* Your goal *
Reproduce, without any change, the span of lines from the opening of the records below to the line containing "HGRN_CHUNK = 64", inclusive.

* Entries shown *

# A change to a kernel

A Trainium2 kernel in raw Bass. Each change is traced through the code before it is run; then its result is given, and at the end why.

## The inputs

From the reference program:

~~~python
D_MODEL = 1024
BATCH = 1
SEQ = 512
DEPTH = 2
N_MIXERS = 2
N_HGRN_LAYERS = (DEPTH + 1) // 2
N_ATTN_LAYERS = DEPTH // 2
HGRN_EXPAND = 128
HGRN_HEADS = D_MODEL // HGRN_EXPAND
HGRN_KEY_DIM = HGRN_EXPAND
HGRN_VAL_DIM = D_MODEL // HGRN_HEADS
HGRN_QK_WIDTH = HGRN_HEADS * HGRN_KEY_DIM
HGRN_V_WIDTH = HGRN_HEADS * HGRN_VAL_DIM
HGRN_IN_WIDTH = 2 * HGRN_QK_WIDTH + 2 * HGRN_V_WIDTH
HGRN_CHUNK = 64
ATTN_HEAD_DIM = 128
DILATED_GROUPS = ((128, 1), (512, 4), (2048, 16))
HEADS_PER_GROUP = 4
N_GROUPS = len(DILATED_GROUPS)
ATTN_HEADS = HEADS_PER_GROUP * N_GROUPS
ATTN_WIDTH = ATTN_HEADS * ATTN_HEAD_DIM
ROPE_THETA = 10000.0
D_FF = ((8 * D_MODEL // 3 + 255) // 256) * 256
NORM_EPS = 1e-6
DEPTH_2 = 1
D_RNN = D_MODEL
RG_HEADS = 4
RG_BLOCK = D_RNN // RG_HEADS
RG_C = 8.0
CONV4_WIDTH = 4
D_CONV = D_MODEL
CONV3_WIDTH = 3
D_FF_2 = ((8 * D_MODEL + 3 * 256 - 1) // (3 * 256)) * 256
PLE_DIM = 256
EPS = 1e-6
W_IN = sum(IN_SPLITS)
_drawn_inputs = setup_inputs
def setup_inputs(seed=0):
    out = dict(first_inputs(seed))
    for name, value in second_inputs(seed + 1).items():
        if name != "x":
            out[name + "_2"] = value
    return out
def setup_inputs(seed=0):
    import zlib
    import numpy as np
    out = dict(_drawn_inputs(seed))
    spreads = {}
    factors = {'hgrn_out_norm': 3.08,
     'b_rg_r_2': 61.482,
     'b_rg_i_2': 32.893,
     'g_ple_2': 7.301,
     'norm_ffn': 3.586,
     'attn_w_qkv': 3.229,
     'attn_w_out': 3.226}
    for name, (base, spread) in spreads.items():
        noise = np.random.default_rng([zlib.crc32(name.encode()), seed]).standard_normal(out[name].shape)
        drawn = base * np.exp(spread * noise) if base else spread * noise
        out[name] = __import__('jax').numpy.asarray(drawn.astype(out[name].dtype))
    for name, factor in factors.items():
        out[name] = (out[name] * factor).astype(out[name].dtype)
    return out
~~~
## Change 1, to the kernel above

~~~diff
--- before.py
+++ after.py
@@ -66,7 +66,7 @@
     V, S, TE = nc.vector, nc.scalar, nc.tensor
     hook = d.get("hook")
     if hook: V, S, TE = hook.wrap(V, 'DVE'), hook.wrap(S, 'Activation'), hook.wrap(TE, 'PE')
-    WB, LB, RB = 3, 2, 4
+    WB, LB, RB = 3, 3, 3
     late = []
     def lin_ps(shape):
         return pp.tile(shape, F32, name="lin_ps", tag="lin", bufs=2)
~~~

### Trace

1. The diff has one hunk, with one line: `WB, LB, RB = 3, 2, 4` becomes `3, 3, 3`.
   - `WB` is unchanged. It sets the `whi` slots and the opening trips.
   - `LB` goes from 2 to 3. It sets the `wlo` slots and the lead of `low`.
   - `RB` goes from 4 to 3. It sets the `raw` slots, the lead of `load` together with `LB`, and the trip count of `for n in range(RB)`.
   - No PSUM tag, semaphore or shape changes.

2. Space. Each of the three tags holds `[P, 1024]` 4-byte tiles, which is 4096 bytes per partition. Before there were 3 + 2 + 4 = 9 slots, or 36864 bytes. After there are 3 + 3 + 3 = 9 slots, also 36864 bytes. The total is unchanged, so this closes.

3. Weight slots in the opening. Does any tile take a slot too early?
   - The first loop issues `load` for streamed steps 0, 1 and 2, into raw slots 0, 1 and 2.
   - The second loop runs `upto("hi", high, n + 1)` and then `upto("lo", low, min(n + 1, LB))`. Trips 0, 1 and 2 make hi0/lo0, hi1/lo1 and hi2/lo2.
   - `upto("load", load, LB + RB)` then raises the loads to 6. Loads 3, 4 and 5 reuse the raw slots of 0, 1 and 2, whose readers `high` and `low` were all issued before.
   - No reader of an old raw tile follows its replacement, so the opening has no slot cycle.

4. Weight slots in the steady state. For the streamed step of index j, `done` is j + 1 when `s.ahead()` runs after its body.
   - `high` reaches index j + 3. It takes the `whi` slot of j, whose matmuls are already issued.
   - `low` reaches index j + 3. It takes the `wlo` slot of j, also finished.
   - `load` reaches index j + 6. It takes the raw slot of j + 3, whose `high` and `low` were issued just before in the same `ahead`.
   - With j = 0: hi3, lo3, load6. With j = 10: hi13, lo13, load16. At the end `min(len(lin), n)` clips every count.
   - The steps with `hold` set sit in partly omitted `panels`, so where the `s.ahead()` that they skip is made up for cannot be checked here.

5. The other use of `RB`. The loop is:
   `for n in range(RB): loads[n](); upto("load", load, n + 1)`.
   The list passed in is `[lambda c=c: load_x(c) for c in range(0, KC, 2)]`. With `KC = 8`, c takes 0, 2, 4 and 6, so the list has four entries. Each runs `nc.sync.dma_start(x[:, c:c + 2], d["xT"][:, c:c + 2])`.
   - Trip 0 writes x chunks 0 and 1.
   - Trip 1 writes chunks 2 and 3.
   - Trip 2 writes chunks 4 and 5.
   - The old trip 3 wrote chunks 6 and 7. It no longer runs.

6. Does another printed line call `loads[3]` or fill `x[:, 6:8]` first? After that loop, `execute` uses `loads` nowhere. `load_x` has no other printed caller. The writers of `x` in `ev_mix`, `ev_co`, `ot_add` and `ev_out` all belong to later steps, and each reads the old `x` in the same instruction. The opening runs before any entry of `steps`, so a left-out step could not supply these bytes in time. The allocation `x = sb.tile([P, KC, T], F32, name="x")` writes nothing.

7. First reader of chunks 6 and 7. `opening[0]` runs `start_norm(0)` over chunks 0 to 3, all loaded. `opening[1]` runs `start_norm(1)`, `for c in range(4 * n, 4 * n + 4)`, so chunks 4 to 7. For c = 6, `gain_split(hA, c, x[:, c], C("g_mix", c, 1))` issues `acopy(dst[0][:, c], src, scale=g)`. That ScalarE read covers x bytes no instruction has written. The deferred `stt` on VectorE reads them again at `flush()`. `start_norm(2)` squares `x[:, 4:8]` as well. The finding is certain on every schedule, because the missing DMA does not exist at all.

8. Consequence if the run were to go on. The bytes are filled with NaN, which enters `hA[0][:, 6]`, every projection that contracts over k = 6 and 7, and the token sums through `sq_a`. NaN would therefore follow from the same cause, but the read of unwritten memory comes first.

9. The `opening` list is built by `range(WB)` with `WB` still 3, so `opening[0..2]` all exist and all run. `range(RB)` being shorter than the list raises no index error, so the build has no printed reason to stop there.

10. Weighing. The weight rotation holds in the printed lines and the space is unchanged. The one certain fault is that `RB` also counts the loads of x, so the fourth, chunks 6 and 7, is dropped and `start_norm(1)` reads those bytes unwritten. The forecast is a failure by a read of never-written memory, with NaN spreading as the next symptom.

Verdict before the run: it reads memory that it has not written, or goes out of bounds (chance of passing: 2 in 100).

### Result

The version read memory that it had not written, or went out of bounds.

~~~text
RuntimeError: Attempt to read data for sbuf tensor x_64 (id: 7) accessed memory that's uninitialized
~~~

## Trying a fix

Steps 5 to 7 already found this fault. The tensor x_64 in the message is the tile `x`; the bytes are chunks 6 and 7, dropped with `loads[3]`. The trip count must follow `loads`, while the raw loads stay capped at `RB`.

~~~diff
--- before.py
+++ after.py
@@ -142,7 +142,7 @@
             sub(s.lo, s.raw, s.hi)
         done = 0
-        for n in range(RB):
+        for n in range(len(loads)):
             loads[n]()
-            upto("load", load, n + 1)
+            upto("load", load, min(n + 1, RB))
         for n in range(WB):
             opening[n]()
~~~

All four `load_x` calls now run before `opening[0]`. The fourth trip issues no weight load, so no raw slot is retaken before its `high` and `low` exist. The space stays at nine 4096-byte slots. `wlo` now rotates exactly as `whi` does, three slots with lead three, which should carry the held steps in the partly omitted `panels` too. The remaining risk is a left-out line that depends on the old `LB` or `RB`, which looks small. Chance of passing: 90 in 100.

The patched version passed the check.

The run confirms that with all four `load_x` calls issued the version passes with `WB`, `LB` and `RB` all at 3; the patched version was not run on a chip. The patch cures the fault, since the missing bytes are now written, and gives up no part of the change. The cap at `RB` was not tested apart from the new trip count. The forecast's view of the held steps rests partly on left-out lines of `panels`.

* Reply *
# A change to a kernel

A Trainium2 kernel in raw Bass. Each change is traced through the code before it is run; then its result is given, and at the end why.

## The inputs

From the reference program:

~~~python
D_MODEL = 1024
BATCH = 1
SEQ = 512
DEPTH = 2
N_MIXERS = 2
N_HGRN_LAYERS = (DEPTH + 1) // 2
N_ATTN_LAYERS = DEPTH // 2
HGRN_EXPAND = 128
HGRN_HEADS = D_MODEL // HGRN_EXPAND
HGRN_KEY_DIM = HGRN_EXPAND
HGRN_VAL_DIM = D_MODEL // HGRN_HEADS
HGRN_QK_WIDTH = HGRN_HEADS * HGRN_KEY_DIM
HGRN_V_WIDTH = HGRN_HEADS * HGRN_VAL_DIM
HGRN_IN_WIDTH = 2 * HGRN_QK_WIDTH + 2 * HGRN_V_WIDTH
HGRN_CHUNK = 64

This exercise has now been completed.